◆ **PROBLEM REQUIREMENTS**
Repeat verbatim, and only, the lines of the data below, beginning at the line that contains "8. PSUM. Each" and stopping after the line that contains "it receives 16".

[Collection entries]
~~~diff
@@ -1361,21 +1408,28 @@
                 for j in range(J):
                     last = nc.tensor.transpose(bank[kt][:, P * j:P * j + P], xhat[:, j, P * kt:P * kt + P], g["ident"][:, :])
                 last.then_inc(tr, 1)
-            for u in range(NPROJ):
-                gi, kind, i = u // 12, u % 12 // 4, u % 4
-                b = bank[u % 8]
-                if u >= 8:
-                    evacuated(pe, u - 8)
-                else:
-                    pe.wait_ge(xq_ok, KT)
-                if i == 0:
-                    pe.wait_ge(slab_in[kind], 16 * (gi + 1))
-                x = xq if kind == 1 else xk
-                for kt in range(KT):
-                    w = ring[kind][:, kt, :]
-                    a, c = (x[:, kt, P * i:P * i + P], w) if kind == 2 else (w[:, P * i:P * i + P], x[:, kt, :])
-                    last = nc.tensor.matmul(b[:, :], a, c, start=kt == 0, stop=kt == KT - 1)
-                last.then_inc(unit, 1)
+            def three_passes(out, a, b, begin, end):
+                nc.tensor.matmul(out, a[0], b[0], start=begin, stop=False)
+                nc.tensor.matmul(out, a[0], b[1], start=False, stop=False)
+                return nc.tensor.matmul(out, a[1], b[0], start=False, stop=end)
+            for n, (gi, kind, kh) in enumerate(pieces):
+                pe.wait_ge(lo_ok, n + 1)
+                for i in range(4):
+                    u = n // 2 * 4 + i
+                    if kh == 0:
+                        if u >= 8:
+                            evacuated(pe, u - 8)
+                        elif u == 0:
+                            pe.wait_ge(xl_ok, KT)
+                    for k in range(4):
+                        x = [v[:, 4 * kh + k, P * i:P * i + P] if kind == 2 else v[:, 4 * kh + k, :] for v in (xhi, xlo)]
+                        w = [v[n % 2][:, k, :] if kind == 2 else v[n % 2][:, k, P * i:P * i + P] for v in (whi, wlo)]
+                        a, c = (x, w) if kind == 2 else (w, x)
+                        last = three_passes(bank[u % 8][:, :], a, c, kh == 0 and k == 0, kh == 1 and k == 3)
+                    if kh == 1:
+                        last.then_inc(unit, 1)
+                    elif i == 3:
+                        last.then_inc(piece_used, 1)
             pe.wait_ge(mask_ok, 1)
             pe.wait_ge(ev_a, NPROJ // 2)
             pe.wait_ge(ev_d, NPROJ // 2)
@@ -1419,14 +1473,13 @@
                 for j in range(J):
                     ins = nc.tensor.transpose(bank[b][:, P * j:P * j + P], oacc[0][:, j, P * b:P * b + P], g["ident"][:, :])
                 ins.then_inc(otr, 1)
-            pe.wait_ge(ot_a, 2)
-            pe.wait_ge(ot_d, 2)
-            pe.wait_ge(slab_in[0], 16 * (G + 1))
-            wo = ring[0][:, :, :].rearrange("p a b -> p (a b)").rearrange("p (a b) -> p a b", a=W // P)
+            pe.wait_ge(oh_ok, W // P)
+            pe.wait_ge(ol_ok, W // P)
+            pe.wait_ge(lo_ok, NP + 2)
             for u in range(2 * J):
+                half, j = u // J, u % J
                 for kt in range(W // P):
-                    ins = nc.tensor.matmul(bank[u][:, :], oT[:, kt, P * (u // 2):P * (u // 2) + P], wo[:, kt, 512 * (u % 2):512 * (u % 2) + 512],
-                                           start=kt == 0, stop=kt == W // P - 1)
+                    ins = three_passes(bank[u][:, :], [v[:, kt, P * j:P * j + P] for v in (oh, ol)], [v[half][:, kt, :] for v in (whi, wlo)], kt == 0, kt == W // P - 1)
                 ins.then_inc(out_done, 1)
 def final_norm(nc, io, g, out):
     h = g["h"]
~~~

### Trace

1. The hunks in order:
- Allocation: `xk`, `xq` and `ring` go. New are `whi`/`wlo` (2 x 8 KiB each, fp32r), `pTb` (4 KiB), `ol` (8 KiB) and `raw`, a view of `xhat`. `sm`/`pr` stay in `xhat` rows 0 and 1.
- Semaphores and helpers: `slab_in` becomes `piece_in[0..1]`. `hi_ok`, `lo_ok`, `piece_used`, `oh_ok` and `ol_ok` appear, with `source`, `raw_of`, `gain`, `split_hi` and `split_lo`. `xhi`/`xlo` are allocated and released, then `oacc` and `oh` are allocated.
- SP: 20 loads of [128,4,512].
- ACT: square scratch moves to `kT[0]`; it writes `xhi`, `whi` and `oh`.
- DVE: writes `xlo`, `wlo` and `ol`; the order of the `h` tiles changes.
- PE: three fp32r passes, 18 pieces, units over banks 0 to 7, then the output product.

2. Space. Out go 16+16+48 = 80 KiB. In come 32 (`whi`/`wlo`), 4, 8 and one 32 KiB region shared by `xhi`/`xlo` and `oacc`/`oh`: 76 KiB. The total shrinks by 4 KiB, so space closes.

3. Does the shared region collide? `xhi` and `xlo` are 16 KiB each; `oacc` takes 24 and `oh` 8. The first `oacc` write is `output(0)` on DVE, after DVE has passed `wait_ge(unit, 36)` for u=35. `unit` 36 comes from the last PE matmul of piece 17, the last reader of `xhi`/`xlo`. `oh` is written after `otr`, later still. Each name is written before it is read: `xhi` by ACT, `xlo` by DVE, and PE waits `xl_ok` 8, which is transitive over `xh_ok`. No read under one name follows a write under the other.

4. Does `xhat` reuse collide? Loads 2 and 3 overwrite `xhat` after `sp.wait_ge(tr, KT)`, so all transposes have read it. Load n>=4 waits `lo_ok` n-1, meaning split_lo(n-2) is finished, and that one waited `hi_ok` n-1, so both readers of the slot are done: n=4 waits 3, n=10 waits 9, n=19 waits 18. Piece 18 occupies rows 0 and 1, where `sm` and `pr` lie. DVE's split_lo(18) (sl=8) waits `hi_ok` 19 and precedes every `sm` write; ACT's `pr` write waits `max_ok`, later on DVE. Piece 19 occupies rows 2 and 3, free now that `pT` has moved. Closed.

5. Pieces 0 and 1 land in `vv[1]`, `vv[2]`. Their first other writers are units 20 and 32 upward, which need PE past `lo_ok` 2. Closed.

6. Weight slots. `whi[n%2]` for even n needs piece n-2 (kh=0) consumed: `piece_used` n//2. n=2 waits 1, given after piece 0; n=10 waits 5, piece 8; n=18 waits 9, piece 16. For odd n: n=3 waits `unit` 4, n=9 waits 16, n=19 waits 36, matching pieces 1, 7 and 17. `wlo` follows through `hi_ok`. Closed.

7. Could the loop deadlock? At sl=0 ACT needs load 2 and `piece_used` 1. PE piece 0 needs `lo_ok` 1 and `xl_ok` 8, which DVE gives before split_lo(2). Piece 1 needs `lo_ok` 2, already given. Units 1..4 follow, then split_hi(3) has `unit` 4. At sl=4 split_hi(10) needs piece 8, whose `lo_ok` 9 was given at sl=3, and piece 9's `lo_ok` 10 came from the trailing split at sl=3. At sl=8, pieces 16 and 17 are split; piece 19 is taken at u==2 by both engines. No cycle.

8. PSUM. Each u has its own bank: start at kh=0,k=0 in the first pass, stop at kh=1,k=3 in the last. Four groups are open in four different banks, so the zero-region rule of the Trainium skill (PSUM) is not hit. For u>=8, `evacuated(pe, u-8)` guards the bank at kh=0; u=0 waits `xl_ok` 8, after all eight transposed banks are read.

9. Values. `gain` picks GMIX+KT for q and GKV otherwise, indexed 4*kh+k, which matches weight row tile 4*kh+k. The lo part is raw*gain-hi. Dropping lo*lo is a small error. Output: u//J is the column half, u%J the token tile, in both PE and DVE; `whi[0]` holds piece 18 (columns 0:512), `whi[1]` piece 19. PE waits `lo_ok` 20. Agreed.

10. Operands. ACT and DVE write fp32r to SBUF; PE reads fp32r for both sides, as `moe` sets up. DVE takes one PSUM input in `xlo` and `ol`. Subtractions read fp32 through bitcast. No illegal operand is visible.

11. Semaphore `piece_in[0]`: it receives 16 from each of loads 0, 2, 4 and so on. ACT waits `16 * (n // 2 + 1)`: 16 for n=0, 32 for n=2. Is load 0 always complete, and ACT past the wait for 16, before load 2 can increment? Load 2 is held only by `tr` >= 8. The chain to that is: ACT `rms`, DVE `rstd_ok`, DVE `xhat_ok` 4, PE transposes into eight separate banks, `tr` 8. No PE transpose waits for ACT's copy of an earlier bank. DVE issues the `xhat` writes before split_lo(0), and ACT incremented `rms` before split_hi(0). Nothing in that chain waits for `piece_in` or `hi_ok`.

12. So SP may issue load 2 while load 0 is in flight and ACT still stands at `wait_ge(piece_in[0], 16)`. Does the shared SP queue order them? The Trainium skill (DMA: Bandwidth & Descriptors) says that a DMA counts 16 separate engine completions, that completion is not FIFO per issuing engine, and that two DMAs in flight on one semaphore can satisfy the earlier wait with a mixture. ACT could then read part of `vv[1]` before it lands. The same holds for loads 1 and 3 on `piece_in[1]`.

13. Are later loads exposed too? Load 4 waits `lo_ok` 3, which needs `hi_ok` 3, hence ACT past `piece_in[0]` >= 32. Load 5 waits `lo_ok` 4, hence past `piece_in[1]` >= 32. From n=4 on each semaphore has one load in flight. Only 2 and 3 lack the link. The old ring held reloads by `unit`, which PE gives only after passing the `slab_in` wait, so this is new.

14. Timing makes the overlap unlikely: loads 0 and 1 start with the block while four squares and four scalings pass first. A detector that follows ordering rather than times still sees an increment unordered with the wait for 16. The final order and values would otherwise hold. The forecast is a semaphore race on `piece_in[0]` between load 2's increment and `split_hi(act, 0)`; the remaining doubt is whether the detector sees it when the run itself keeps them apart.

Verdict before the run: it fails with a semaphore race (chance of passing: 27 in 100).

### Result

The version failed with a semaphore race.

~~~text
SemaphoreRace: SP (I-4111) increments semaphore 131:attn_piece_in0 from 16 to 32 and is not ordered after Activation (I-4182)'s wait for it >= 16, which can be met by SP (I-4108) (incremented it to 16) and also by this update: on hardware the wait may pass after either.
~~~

◆ **ANSWER SECTION**
8. PSUM. Each u has its own bank: start at kh=0,k=0 in the first pass, stop at kh=1,k=3 in the last. Four groups are open in four different banks, so the zero-region rule of the Trainium skill (PSUM) is not hit. For u>=8, `evacuated(pe, u-8)` guards the bank at kh=0; u=0 waits `xl_ok` 8, after all eight transposed banks are read.

9. Values. `gain` picks GMIX+KT for q and GKV otherwise, indexed 4*kh+k, which matches weight row tile 4*kh+k. The lo part is raw*gain-hi. Dropping lo*lo is a small error. Output: u//J is the column half, u%J the token tile, in both PE and DVE; `whi[0]` holds piece 18 (columns 0:512), `whi[1]` piece 19. PE waits `lo_ok` 20. Agreed.

10. Operands. ACT and DVE write fp32r to SBUF; PE reads fp32r for both sides, as `moe` sets up. DVE takes one PSUM input in `xlo` and `ol`. Subtractions read fp32 through bitcast. No illegal operand is visible.

11. Semaphore `piece_in[0]`: it receives 16 from each of loads 0, 2, 4 and so on. ACT waits `16 * (n // 2 + 1)`: 16 for n=0, 32 for n=2. Is load 0 always complete, and ACT past the wait for 16, before load 2 can increment? Load 2 is held only by `tr` >= 8. The chain to that is: ACT `rms`, DVE `rstd_ok`, DVE `xhat_ok` 4, PE transposes into eight separate banks, `tr` 8. No PE transpose waits for ACT's copy of an earlier bank. DVE issues the `xhat` writes before split_lo(0), and ACT incremented `rms` before split_hi(0). Nothing in that chain waits for `piece_in` or `hi_ok`.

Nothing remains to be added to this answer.